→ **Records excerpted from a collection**
*** Begin section ***
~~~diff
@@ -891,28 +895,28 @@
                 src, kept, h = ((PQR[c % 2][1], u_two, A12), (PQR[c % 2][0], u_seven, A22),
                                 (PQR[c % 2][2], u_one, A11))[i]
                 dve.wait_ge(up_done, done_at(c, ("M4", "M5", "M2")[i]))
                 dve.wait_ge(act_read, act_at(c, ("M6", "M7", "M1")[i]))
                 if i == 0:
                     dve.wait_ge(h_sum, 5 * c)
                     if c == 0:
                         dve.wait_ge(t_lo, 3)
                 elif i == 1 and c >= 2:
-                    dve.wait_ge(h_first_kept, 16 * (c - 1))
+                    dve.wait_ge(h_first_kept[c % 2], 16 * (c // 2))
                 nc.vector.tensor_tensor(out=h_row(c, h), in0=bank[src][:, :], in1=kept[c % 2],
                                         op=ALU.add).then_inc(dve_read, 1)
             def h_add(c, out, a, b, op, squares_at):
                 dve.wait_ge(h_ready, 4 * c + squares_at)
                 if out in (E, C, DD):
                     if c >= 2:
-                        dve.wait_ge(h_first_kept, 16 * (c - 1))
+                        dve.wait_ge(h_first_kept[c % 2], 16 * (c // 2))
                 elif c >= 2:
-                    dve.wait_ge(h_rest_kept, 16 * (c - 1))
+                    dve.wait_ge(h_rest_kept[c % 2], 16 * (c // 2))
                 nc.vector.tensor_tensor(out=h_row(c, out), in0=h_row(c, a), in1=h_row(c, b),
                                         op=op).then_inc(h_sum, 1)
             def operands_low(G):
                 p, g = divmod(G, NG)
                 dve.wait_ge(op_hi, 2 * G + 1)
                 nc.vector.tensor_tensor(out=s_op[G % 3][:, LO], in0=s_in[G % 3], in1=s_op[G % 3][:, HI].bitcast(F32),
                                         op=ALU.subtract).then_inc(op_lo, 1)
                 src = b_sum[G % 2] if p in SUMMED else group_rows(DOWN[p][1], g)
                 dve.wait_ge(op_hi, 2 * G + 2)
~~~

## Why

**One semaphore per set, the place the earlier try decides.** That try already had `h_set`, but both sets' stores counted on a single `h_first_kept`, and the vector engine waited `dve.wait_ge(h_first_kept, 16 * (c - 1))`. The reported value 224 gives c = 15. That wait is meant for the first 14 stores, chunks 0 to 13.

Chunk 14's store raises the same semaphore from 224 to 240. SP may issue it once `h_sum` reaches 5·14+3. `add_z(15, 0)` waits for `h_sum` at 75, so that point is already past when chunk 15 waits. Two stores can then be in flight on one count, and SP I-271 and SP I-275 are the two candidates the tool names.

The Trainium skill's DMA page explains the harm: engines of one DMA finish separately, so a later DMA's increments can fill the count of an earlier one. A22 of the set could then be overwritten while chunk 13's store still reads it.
*** End section ***
→ **EXERCISE INSTRUCTIONS**
Down to the last line, copy the entries above exactly.

→ **SOLUTION FOR THIS TASK**
~~~diff
@@ -891,28 +895,28 @@
                 src, kept, h = ((PQR[c % 2][1], u_two, A12), (PQR[c % 2][0], u_seven, A22),
                                 (PQR[c % 2][2], u_one, A11))[i]
                 dve.wait_ge(up_done, done_at(c, ("M4", "M5", "M2")[i]))
                 dve.wait_ge(act_read, act_at(c, ("M6", "M7", "M1")[i]))
                 if i == 0:
                     dve.wait_ge(h_sum, 5 * c)
                     if c == 0:
                         dve.wait_ge(t_lo, 3)
                 elif i == 1 and c >= 2:
-                    dve.wait_ge(h_first_kept, 16 * (c - 1))
+                    dve.wait_ge(h_first_kept[c % 2], 16 * (c // 2))
                 nc.vector.tensor_tensor(out=h_row(c, h), in0=bank[src][:, :], in1=kept[c % 2],
                                         op=ALU.add).then_inc(dve_read, 1)
             def h_add(c, out, a, b, op, squares_at):
                 dve.wait_ge(h_ready, 4 * c + squares_at)
                 if out in (E, C, DD):
                     if c >= 2:
-                        dve.wait_ge(h_first_kept, 16 * (c - 1))
+                        dve.wait_ge(h_first_kept[c % 2], 16 * (c // 2))
                 elif c >= 2:
-                    dve.wait_ge(h_rest_kept, 16 * (c - 1))
+                    dve.wait_ge(h_rest_kept[c % 2], 16 * (c // 2))
                 nc.vector.tensor_tensor(out=h_row(c, out), in0=h_row(c, a), in1=h_row(c, b),
                                         op=op).then_inc(h_sum, 1)
             def operands_low(G):
                 p, g = divmod(G, NG)
                 dve.wait_ge(op_hi, 2 * G + 1)
                 nc.vector.tensor_tensor(out=s_op[G % 3][:, LO], in0=s_in[G % 3], in1=s_op[G % 3][:, HI].bitcast(F32),
                                         op=ALU.subtract).then_inc(op_lo, 1)
                 src = b_sum[G % 2] if p in SUMMED else group_rows(DOWN[p][1], g)
                 dve.wait_ge(op_hi, 2 * G + 2)
~~~

## Why

**One semaphore per set, the place the earlier try decides.** That try already had `h_set`, but both sets' stores counted on a single `h_first_kept`, and the vector engine waited `dve.wait_ge(h_first_kept, 16 * (c - 1))`. The reported value 224 gives c = 15. That wait is meant for the first 14 stores, chunks 0 to 13.

Chunk 14's store raises the same semaphore from 224 to 240. SP may issue it once `h_sum` reaches 5·14+3. `add_z(15, 0)` waits for `h_sum` at 75, so that point is already past when chunk 15 waits. Two stores can then be in flight on one count, and SP I-271 and SP I-275 are the two candidates the tool names.

The Trainium skill's DMA page explains the harm: engines of one DMA finish separately, so a later DMA's increments can fill the count of an earlier one. A22 of the set could then be overwritten while chunk 13's store still reads it.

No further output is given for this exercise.